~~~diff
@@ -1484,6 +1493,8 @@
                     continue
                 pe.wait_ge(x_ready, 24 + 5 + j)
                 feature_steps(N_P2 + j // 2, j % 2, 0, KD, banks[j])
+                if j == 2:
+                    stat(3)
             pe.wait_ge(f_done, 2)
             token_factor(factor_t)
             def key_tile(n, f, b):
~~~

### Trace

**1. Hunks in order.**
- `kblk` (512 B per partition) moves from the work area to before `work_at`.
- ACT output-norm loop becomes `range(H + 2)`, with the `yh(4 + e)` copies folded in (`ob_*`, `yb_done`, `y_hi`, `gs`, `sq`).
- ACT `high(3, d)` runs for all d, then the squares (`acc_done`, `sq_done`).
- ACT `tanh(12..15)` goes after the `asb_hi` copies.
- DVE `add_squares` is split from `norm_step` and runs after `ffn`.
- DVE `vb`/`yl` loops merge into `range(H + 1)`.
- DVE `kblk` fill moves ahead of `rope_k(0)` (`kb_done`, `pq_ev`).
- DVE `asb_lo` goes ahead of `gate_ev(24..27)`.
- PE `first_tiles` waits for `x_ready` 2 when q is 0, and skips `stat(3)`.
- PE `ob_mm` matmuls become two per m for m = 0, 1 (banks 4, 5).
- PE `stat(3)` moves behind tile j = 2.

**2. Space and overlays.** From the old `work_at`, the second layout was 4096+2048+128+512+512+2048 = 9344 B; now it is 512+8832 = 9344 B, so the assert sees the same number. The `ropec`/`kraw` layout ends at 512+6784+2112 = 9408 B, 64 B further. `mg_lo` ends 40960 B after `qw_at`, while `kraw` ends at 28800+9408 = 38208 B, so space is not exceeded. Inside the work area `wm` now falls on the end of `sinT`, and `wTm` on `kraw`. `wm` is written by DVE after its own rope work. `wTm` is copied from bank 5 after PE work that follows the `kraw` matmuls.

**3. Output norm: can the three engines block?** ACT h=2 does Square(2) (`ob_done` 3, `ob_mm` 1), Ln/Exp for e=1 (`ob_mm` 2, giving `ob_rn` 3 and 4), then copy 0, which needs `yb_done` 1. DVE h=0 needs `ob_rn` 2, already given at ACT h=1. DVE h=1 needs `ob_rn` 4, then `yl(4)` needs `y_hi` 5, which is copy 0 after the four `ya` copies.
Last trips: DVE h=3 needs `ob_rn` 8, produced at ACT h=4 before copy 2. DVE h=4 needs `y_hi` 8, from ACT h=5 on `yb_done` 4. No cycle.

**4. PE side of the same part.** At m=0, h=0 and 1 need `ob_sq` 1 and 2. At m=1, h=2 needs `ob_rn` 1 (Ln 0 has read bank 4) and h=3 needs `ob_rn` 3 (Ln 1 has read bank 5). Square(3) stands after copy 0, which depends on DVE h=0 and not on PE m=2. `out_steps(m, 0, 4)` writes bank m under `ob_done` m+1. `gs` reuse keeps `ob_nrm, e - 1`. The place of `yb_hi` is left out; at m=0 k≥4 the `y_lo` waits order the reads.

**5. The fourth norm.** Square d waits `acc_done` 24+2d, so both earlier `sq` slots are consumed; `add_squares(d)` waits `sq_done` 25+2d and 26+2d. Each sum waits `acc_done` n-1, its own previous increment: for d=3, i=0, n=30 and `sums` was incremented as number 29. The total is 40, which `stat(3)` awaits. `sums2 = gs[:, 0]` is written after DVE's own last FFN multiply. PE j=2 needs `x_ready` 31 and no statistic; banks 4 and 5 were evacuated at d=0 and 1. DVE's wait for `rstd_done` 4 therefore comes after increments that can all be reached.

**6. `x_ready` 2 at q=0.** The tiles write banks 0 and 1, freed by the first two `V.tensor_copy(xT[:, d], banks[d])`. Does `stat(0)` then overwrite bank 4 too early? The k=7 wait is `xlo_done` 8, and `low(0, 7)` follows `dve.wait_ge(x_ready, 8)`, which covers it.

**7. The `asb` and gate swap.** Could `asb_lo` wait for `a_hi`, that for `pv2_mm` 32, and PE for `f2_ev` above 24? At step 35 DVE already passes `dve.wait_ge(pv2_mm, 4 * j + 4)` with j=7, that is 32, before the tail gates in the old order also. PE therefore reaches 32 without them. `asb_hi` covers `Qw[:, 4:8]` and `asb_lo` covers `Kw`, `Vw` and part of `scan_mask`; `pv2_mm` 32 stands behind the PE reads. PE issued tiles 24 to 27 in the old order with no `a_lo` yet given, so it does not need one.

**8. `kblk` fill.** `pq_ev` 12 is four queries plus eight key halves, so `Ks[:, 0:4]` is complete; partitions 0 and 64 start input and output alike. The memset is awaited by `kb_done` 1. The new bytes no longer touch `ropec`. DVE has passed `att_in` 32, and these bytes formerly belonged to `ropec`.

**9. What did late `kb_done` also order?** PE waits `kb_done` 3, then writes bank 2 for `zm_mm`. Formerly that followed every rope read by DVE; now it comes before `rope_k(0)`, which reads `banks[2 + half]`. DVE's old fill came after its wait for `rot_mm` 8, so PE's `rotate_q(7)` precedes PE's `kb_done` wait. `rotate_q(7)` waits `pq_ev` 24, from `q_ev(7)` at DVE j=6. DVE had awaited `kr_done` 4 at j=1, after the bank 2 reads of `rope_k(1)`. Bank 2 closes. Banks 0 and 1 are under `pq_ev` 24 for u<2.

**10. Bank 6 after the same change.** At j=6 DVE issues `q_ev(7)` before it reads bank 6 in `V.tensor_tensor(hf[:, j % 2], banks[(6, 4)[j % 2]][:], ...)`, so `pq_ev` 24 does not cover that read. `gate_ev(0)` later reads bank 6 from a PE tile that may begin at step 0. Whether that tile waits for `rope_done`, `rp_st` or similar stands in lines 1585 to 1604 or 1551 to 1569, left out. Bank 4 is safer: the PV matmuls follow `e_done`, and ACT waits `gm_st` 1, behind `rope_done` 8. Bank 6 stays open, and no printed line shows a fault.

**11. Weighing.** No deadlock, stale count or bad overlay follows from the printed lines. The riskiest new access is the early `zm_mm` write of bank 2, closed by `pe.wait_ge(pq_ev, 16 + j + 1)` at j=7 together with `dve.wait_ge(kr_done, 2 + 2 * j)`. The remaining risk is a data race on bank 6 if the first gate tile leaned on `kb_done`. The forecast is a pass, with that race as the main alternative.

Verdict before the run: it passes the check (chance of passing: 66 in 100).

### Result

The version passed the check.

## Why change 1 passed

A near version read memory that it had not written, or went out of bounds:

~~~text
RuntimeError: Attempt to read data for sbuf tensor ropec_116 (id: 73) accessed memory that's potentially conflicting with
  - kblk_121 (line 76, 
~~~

- ABOUT THIS EXERCISE -
Reproduce the entries exactly, each one as given.

- RESPONSE TO THE TASK -
~~~diff
@@ -1484,6 +1493,8 @@
                     continue
                 pe.wait_ge(x_ready, 24 + 5 + j)
                 feature_steps(N_P2 + j // 2, j % 2, 0, KD, banks[j])
+                if j == 2:
+                    stat(3)
             pe.wait_ge(f_done, 2)
             token_factor(factor_t)
             def key_tile(n, f, b):
~~~

### Trace

**1. Hunks in order.**
- `kblk` (512 B per partition) moves from the work area to before `work_at`.
- ACT output-norm loop becomes `range(H + 2)`, with the `yh(4 + e)` copies folded in (`ob_*`, `yb_done`, `y_hi`, `gs`, `sq`).
- ACT `high(3, d)` runs for all d, then the squares (`acc_done`, `sq_done`).
- ACT `tanh(12..15)` goes after the `asb_hi` copies.
- DVE `add_squares` is split from `norm_step` and runs after `ffn`.
- DVE `vb`/`yl` loops merge into `range(H + 1)`.
- DVE `kblk` fill moves ahead of `rope_k(0)` (`kb_done`, `pq_ev`).
- DVE `asb_lo` goes ahead of `gate_ev(24..27)`.
- PE `first_tiles` waits for `x_ready` 2 when q is 0, and skips `stat(3)`.
- PE `ob_mm` matmuls become two per m for m = 0, 1 (banks 4, 5).
- PE `stat(3)` moves behind tile j = 2.

**2. Space and overlays.** From the old `work_at`, the second layout was 4096+2048+128+512+512+2048 = 9344 B; now it is 512+8832 = 9344 B, so the assert sees the same number. The `ropec`/`kraw` layout ends at 512+6784+2112 = 9408 B, 64 B further. `mg_lo` ends 40960 B after `qw_at`, while `kraw` ends at 28800+9408 = 38208 B, so space is not exceeded. Inside the work area `wm` now falls on the end of `sinT`, and `wTm` on `kraw`. `wm` is written by DVE after its own rope work. `wTm` is copied from bank 5 after PE work that follows the `kraw` matmuls.

**3. Output norm: can the three engines block?** ACT h=2 does Square(2) (`ob_done` 3, `ob_mm` 1), Ln/Exp for e=1 (`ob_mm` 2, giving `ob_rn` 3 and 4), then copy 0, which needs `yb_done` 1. DVE h=0 needs `ob_rn` 2, already given at ACT h=1. DVE h=1 needs `ob_rn` 4, then `yl(4)` needs `y_hi` 5, which is copy 0 after the four `ya` copies.
Last trips: DVE h=3 needs `ob_rn` 8, produced at ACT h=4 before copy 2. DVE h=4 needs `y_hi` 8, from ACT h=5 on `yb_done` 4. No cycle.

**4. PE side of the same part.** At m=0, h=0 and 1 need `ob_sq` 1 and 2. At m=1, h=2 needs `ob_rn` 1 (Ln 0 has read bank 4) and h=3 needs `ob_rn` 3 (Ln 1 has read bank 5). Square(3) stands after copy 0, which depends on DVE h=0 and not on PE m=2. `out_steps(m, 0, 4)` writes bank m under `ob_done` m+1. `gs` reuse keeps `ob_nrm, e - 1`. The place of `yb_hi` is left out; at m=0 k≥4 the `y_lo` waits order the reads.

**5. The fourth norm.** Square d waits `acc_done` 24+2d, so both earlier `sq` slots are consumed; `add_squares(d)` waits `sq_done` 25+2d and 26+2d. Each sum waits `acc_done` n-1, its own previous increment: for d=3, i=0, n=30 and `sums` was incremented as number 29. The total is 40, which `stat(3)` awaits. `sums2 = gs[:, 0]` is written after DVE's own last FFN multiply. PE j=2 needs `x_ready` 31 and no statistic; banks 4 and 5 were evacuated at d=0 and 1. DVE's wait for `rstd_done` 4 therefore comes after increments that can all be reached.

**6. `x_ready` 2 at q=0.** The tiles write banks 0 and 1, freed by the first two `V.tensor_copy(xT[:, d], banks[d])`. Does `stat(0)` then overwrite bank 4 too early? The k=7 wait is `xlo_done` 8, and `low(0, 7)` follows `dve.wait_ge(x_ready, 8)`, which covers it.

**7. The `asb` and gate swap.** Could `asb_lo` wait for `a_hi`, that for `pv2_mm` 32, and PE for `f2_ev` above 24? At step 35 DVE already passes `dve.wait_ge(pv2_mm, 4 * j + 4)` with j=7, that is 32, before the tail gates in the old order also. PE therefore reaches 32 without them. `asb_hi` covers `Qw[:, 4:8]` and `asb_lo` covers `Kw`, `Vw` and part of `scan_mask`; `pv2_mm` 32 stands behind the PE reads. PE issued tiles 24 to 27 in the old order with no `a_lo` yet given, so it does not need one.

**8. `kblk` fill.** `pq_ev` 12 is four queries plus eight key halves, so `Ks[:, 0:4]` is complete; partitions 0 and 64 start input and output alike. The memset is awaited by `kb_done` 1. The new bytes no longer touch `ropec`. DVE has passed `att_in` 32, and these bytes formerly belonged to `ropec`.

**9. What did late `kb_done` also order?** PE waits `kb_done` 3, then writes bank 2 for `zm_mm`. Formerly that followed every rope read by DVE; now it comes before `rope_k(0)`, which reads `banks[2 + half]`. DVE's old fill came after its wait for `rot_mm` 8, so PE's `rotate_q(7)` precedes PE's `kb_done` wait. `rotate_q(7)` waits `pq_ev` 24, from `q_ev(7)` at DVE j=6. DVE had awaited `kr_done` 4 at j=1, after the bank 2 reads of `rope_k(1)`. Bank 2 closes. Banks 0 and 1 are under `pq_ev` 24 for u<2.

**10. Bank 6 after the same change.** At j=6 DVE issues `q_ev(7)` before it reads bank 6 in `V.tensor_tensor(hf[:, j % 2], banks[(6, 4)[j % 2]][:], ...)`, so `pq_ev` 24 does not cover that read. `gate_ev(0)` later reads bank 6 from a PE tile that may begin at step 0. Whether that tile waits for `rope_done`, `rp_st` or similar stands in lines 1585 to 1604 or 1551 to 1569, left out. Bank 4 is safer: the PV matmuls follow `e_done`, and ACT waits `gm_st` 1, behind `rope_done` 8. Bank 6 stays open, and no printed line shows a fault.

**11. Weighing.** No deadlock, stale count or bad overlay follows from the printed lines. The riskiest new access is the early `zm_mm` write of bank 2, closed by `pe.wait_ge(pq_ev, 16 + j + 1)` at j=7 together with `dve.wait_ge(kr_done, 2 + 2 * j)`. The remaining risk is a data race on bank 6 if the first gate tile leaned on `kb_done`. The forecast is a pass, with that race as the main alternative.

Verdict before the run: it passes the check (chance of passing: 66 in 100).

### Result

The version passed the check.

## Why change 1 passed

A near version read memory that it had not written, or went out of bounds:

~~~text
RuntimeError: Attempt to read data for sbuf tensor ropec_116 (id: 73) accessed memory that's potentially conflicting with
  - kblk_121 (line 76, 
~~~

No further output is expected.